**About this exercise**
Starting with the first line and ending with the last, transcribe the data exactly.
Working data START
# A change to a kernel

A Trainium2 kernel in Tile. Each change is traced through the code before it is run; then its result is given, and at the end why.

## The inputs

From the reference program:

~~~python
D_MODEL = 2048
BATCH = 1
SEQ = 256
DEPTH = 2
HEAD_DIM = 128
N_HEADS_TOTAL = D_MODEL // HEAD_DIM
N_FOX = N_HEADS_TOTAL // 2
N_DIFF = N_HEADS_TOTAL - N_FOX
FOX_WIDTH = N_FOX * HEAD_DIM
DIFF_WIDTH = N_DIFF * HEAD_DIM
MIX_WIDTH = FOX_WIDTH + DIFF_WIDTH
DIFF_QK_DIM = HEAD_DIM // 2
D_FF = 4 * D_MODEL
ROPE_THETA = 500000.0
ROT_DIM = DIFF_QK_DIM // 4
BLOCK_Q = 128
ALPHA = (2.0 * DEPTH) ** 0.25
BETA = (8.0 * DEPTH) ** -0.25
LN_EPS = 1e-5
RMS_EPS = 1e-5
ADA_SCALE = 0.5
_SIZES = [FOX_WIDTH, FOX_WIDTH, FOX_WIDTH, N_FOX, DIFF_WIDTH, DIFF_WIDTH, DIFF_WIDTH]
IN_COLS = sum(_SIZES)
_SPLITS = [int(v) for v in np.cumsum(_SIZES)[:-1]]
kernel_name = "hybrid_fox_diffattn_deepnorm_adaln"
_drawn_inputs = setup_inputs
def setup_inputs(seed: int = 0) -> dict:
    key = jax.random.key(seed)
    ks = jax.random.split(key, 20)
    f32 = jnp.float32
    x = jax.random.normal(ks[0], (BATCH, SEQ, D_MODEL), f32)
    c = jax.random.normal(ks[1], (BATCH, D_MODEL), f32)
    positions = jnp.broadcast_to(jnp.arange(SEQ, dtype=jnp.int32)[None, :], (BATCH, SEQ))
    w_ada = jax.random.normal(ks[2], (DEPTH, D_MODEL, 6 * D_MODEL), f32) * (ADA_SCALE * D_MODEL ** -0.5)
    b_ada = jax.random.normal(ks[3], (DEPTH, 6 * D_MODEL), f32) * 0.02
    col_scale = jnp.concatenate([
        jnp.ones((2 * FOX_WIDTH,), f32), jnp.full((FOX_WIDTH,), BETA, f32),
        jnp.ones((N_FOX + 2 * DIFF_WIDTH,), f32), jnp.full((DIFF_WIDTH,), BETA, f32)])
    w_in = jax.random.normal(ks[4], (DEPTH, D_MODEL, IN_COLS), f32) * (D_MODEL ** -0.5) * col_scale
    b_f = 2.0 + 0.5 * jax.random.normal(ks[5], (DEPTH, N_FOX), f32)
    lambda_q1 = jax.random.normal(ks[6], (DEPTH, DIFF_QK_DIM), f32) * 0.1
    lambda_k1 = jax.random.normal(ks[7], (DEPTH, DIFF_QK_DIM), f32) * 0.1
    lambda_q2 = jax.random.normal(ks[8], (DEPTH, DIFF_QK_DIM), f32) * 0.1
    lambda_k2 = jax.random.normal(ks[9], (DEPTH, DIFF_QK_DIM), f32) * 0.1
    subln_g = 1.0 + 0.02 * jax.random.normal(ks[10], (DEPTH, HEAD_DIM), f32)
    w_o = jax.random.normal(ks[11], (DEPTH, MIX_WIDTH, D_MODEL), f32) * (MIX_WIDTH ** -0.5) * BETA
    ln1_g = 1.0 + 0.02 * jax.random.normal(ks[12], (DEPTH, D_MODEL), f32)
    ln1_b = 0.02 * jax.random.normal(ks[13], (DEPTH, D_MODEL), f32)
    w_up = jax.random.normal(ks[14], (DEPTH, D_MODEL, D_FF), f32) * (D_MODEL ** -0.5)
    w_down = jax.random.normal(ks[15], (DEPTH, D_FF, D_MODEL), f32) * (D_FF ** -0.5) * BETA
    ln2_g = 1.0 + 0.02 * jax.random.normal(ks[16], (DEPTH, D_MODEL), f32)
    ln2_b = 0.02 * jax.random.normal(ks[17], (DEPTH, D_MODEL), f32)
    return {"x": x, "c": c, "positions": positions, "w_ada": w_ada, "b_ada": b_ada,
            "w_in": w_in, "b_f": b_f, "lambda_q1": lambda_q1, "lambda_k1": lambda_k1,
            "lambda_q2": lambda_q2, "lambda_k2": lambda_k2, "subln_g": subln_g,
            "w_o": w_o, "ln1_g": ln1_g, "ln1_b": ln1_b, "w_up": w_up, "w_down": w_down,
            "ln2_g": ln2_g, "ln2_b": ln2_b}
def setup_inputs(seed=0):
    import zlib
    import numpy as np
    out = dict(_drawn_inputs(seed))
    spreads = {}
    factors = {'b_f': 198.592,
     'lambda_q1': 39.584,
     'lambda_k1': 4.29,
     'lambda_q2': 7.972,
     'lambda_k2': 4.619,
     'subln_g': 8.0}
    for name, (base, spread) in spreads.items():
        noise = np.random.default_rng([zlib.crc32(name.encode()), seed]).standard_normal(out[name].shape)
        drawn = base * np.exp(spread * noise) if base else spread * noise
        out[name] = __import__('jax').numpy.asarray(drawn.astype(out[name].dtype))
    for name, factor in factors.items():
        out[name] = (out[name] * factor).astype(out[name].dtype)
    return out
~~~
Working data END
**Response to this exercise**
# A change to a kernel

A Trainium2 kernel in Tile. Each change is traced through the code before it is run; then its result is given, and at the end why.

## The inputs

From the reference program:

~~~python
D_MODEL = 2048
BATCH = 1
SEQ = 256
DEPTH = 2
HEAD_DIM = 128
N_HEADS_TOTAL = D_MODEL // HEAD_DIM
N_FOX = N_HEADS_TOTAL // 2
N_DIFF = N_HEADS_TOTAL - N_FOX
FOX_WIDTH = N_FOX * HEAD_DIM
DIFF_WIDTH = N_DIFF * HEAD_DIM
MIX_WIDTH = FOX_WIDTH + DIFF_WIDTH
DIFF_QK_DIM = HEAD_DIM // 2
D_FF = 4 * D_MODEL
ROPE_THETA = 500000.0
ROT_DIM = DIFF_QK_DIM // 4
BLOCK_Q = 128
ALPHA = (2.0 * DEPTH) ** 0.25
BETA = (8.0 * DEPTH) ** -0.25
LN_EPS = 1e-5
RMS_EPS = 1e-5
ADA_SCALE = 0.5
_SIZES = [FOX_WIDTH, FOX_WIDTH, FOX_WIDTH, N_FOX, DIFF_WIDTH, DIFF_WIDTH, DIFF_WIDTH]
IN_COLS = sum(_SIZES)
_SPLITS = [int(v) for v in np.cumsum(_SIZES)[:-1]]
kernel_name = "hybrid_fox_diffattn_deepnorm_adaln"
_drawn_inputs = setup_inputs
def setup_inputs(seed: int = 0) -> dict:
    key = jax.random.key(seed)
    ks = jax.random.split(key, 20)
    f32 = jnp.float32
    x = jax.random.normal(ks[0], (BATCH, SEQ, D_MODEL), f32)
    c = jax.random.normal(ks[1], (BATCH, D_MODEL), f32)
    positions = jnp.broadcast_to(jnp.arange(SEQ, dtype=jnp.int32)[None, :], (BATCH, SEQ))
    w_ada = jax.random.normal(ks[2], (DEPTH, D_MODEL, 6 * D_MODEL), f32) * (ADA_SCALE * D_MODEL ** -0.5)
    b_ada = jax.random.normal(ks[3], (DEPTH, 6 * D_MODEL), f32) * 0.02
    col_scale = jnp.concatenate([
        jnp.ones((2 * FOX_WIDTH,), f32), jnp.full((FOX_WIDTH,), BETA, f32),
        jnp.ones((N_FOX + 2 * DIFF_WIDTH,), f32), jnp.full((DIFF_WIDTH,), BETA, f32)])
    w_in = jax.random.normal(ks[4], (DEPTH, D_MODEL, IN_COLS), f32) * (D_MODEL ** -0.5) * col_scale
    b_f = 2.0 + 0.5 * jax.random.normal(ks[5], (DEPTH, N_FOX), f32)
    lambda_q1 = jax.random.normal(ks[6], (DEPTH, DIFF_QK_DIM), f32) * 0.1
    lambda_k1 = jax.random.normal(ks[7], (DEPTH, DIFF_QK_DIM), f32) * 0.1
    lambda_q2 = jax.random.normal(ks[8], (DEPTH, DIFF_QK_DIM), f32) * 0.1
    lambda_k2 = jax.random.normal(ks[9], (DEPTH, DIFF_QK_DIM), f32) * 0.1
    subln_g = 1.0 + 0.02 * jax.random.normal(ks[10], (DEPTH, HEAD_DIM), f32)
    w_o = jax.random.normal(ks[11], (DEPTH, MIX_WIDTH, D_MODEL), f32) * (MIX_WIDTH ** -0.5) * BETA
    ln1_g = 1.0 + 0.02 * jax.random.normal(ks[12], (DEPTH, D_MODEL), f32)
    ln1_b = 0.02 * jax.random.normal(ks[13], (DEPTH, D_MODEL), f32)
    w_up = jax.random.normal(ks[14], (DEPTH, D_MODEL, D_FF), f32) * (D_MODEL ** -0.5)
    w_down = jax.random.normal(ks[15], (DEPTH, D_FF, D_MODEL), f32) * (D_FF ** -0.5) * BETA
    ln2_g = 1.0 + 0.02 * jax.random.normal(ks[16], (DEPTH, D_MODEL), f32)
    ln2_b = 0.02 * jax.random.normal(ks[17], (DEPTH, D_MODEL), f32)
    return {"x": x, "c": c, "positions": positions, "w_ada": w_ada, "b_ada": b_ada,
            "w_in": w_in, "b_f": b_f, "lambda_q1": lambda_q1, "lambda_k1": lambda_k1,
            "lambda_q2": lambda_q2, "lambda_k2": lambda_k2, "subln_g": subln_g,
            "w_o": w_o, "ln1_g": ln1_g, "ln1_b": ln1_b, "w_up": w_up, "w_down": w_down,
            "ln2_g": ln2_g, "ln2_b": ln2_b}
def setup_inputs(seed=0):
    import zlib
    import numpy as np
    out = dict(_drawn_inputs(seed))
    spreads = {}
    factors = {'b_f': 198.592,
     'lambda_q1': 39.584,
     'lambda_k1': 4.29,
     'lambda_q2': 7.972,
     'lambda_k2': 4.619,
     'subln_g': 8.0}
    for name, (base, spread) in spreads.items():
        noise = np.random.default_rng([zlib.crc32(name.encode()), seed]).standard_normal(out[name].shape)
        drawn = base * np.exp(spread * noise) if base else spread * noise
        out[name] = __import__('jax').numpy.asarray(drawn.astype(out[name].dtype))
    for name, factor in factors.items():
        out[name] = (out[name] * factor).astype(out[name].dtype)
    return out
~~~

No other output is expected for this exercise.